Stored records
═══

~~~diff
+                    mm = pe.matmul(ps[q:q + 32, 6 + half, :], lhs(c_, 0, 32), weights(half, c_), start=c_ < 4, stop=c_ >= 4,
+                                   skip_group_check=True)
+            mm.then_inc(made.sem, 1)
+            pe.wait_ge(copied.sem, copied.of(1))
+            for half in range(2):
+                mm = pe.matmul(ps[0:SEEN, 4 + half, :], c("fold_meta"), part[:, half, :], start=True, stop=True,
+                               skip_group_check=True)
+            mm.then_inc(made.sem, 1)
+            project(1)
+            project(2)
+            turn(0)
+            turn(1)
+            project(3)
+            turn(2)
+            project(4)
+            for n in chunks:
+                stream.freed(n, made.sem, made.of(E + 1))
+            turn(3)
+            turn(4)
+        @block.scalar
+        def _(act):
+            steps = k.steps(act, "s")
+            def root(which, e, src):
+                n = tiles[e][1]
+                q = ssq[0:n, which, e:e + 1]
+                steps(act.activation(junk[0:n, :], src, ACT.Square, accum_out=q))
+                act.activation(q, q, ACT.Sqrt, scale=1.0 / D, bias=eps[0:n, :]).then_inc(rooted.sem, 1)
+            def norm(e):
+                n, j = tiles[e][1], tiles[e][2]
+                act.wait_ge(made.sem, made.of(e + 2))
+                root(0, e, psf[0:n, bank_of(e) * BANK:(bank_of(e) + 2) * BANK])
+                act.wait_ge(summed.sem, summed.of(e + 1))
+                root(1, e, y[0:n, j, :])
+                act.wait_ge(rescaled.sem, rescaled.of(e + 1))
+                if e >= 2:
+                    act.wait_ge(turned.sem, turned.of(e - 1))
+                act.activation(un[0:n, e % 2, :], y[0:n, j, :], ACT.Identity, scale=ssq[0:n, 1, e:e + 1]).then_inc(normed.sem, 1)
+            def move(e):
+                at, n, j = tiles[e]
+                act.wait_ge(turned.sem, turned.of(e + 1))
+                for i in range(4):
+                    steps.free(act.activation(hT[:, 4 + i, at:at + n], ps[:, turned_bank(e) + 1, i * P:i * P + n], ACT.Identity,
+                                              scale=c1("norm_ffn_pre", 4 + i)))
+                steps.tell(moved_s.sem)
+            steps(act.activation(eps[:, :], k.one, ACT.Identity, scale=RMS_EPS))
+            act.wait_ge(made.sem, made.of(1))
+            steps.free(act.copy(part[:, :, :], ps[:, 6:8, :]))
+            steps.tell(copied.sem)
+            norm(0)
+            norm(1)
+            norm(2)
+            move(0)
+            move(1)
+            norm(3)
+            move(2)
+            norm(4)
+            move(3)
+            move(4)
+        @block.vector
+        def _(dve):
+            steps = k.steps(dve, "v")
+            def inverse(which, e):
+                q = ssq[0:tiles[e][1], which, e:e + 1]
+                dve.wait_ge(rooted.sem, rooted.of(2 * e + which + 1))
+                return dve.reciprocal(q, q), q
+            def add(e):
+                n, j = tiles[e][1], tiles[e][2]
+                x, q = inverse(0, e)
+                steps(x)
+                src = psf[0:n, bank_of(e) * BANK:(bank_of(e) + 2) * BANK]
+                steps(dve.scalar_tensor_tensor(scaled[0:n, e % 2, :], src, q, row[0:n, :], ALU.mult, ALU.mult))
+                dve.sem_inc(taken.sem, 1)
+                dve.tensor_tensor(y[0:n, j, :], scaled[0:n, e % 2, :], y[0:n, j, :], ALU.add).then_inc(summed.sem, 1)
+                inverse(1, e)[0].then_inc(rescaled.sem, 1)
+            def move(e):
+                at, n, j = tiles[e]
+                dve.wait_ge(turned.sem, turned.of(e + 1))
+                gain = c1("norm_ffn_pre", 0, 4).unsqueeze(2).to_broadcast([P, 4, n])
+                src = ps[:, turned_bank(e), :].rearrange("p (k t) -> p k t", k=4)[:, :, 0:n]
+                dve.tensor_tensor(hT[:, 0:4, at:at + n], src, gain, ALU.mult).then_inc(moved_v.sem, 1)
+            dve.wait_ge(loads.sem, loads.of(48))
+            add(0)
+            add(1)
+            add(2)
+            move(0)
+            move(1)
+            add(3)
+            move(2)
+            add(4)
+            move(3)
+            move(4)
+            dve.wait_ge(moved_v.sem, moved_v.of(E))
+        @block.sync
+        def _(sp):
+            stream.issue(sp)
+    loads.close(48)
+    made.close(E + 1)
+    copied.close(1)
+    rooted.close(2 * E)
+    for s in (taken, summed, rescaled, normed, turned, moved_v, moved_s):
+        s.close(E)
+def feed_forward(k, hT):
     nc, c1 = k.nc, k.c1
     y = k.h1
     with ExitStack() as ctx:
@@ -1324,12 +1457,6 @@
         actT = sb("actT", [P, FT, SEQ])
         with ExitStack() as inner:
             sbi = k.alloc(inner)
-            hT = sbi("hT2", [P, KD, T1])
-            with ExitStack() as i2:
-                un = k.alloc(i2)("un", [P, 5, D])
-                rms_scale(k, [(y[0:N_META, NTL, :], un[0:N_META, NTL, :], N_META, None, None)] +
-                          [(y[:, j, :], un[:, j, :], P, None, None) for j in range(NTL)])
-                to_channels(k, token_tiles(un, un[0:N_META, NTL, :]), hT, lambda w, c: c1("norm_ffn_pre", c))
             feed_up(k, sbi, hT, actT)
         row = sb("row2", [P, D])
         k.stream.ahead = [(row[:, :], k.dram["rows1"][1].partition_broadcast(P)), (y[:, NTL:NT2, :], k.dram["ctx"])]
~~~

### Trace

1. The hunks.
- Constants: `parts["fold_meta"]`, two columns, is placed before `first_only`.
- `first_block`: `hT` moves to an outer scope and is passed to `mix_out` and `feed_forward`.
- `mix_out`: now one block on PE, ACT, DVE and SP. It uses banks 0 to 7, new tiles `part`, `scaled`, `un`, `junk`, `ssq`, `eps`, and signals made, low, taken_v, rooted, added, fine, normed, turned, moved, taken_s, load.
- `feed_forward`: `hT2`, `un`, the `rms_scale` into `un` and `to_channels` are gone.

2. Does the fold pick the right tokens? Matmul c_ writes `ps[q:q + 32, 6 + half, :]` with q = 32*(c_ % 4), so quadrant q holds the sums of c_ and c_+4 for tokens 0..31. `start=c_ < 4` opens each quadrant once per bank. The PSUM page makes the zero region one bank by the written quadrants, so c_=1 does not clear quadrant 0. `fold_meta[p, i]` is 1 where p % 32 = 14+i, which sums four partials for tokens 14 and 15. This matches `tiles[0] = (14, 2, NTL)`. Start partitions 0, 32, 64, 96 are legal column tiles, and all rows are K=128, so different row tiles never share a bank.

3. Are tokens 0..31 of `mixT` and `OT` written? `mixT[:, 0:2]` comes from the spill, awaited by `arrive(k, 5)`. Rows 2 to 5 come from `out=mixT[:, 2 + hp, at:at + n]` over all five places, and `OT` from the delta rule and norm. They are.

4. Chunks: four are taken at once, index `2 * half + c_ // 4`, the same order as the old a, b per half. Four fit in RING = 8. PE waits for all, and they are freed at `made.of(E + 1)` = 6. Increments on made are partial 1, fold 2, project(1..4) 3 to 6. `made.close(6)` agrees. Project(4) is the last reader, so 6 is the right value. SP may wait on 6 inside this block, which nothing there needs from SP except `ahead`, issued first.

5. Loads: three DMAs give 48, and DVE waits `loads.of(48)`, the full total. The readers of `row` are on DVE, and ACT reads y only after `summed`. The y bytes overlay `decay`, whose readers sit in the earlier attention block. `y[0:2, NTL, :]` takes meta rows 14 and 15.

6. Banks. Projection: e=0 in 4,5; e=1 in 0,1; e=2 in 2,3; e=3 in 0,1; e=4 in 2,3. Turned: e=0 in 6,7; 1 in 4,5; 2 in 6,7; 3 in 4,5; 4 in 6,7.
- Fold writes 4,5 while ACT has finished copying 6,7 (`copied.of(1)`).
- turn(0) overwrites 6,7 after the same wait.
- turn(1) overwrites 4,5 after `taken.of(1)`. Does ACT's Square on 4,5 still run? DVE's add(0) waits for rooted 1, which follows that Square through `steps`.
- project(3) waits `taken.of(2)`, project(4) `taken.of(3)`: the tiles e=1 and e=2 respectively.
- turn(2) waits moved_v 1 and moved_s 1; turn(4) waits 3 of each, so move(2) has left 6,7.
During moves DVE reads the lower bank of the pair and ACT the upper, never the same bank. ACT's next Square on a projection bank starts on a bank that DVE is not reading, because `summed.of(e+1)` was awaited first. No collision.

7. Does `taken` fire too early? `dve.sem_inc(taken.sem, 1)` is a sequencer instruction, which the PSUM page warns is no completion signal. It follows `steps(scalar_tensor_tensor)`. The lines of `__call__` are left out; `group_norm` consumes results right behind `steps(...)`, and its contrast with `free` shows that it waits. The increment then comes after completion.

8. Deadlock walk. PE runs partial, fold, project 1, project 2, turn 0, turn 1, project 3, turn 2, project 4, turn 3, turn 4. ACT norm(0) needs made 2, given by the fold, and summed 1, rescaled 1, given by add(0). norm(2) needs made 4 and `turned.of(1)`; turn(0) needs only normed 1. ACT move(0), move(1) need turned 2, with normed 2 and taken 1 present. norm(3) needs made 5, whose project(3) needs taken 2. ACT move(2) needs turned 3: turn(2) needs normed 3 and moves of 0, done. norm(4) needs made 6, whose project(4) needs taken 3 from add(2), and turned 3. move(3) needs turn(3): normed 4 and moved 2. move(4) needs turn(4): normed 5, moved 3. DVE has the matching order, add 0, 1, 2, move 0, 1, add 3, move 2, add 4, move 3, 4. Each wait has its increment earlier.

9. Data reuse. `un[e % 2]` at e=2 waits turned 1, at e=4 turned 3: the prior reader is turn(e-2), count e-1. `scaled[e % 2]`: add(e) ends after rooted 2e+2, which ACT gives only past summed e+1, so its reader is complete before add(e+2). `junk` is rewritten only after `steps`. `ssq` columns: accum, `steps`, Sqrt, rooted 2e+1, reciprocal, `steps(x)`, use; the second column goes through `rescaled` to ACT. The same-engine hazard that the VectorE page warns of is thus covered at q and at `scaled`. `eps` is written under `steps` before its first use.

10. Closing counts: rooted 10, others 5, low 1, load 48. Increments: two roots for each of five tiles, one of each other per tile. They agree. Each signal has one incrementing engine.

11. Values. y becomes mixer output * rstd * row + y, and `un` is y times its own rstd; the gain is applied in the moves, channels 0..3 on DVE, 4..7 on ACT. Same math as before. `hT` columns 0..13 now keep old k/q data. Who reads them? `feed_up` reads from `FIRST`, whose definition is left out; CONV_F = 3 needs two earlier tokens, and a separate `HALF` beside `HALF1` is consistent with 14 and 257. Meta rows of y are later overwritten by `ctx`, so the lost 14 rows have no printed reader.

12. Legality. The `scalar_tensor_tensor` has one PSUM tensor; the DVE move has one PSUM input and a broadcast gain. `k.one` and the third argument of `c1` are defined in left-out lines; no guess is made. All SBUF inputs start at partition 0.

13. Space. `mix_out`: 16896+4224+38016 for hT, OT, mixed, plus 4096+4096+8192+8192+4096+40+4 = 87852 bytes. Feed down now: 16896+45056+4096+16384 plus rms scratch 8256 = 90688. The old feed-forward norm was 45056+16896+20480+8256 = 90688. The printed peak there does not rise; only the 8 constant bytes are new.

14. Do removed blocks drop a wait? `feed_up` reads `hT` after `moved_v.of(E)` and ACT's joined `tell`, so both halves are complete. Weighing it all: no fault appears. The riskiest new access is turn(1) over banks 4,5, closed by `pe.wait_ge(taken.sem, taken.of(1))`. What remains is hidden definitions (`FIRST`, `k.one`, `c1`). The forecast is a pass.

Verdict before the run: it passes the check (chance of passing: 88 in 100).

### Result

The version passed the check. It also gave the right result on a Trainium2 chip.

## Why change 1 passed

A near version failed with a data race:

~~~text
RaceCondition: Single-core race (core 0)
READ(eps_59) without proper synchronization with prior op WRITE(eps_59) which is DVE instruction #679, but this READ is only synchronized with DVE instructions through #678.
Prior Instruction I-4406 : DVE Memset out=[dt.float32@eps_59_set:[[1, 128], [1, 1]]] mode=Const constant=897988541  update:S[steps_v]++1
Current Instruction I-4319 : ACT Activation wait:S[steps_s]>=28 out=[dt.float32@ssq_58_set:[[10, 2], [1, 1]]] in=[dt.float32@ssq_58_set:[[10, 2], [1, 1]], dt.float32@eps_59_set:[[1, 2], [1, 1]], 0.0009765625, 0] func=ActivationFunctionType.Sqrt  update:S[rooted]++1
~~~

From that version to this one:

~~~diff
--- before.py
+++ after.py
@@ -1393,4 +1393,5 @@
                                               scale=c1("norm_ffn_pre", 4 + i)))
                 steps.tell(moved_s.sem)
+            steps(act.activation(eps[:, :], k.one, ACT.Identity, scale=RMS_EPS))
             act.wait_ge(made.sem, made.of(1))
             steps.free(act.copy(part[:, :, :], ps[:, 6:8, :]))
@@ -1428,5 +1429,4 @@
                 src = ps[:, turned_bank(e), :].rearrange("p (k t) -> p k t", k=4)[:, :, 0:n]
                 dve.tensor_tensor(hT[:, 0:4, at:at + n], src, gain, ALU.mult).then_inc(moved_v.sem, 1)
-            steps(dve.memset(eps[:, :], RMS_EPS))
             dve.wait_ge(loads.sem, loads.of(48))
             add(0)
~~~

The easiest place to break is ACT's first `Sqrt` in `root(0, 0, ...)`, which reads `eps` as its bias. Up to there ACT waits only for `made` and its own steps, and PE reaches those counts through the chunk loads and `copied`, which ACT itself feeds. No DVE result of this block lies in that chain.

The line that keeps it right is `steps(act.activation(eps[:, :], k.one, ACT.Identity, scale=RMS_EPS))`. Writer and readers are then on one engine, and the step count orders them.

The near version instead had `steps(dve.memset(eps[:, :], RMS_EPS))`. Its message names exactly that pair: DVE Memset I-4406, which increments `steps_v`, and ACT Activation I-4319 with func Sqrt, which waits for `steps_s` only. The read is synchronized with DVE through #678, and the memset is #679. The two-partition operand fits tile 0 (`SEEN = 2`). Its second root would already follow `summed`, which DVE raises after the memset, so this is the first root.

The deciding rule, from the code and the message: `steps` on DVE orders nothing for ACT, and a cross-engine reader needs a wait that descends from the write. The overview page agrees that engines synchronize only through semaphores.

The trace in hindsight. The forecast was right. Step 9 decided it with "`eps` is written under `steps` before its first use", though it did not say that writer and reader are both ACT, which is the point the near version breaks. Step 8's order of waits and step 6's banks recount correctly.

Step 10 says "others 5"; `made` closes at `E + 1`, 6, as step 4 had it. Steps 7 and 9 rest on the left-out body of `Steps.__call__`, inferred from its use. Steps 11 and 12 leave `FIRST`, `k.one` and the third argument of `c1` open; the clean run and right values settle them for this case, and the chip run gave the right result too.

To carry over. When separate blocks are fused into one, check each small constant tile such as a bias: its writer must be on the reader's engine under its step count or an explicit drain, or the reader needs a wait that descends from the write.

═══

● **Task item**:
Look above for the line with "6. Banks. Projection: e=0"; retype exactly that line, every line after it up to the line with "- turn(2) waits", and that line too, nothing else.

● **Exercise answer**:
6. Banks. Projection: e=0 in 4,5; e=1 in 0,1; e=2 in 2,3; e=3 in 0,1; e=4 in 2,3. Turned: e=0 in 6,7; 1 in 4,5; 2 in 6,7; 3 in 4,5; 4 in 6,7.
- Fold writes 4,5 while ACT has finished copying 6,7 (`copied.of(1)`).
- turn(0) overwrites 6,7 after the same wait.
- turn(1) overwrites 4,5 after `taken.of(1)`. Does ACT's Square on 4,5 still run? DVE's add(0) waits for rooted 1, which follows that Square through `steps`.
- project(3) waits `taken.of(2)`, project(4) `taken.of(3)`: the tiles e=1 and e=2 respectively.
- turn(2) waits moved_v 1 and moved_s 1; turn(4) waits 3 of each, so move(2) has left 6,7.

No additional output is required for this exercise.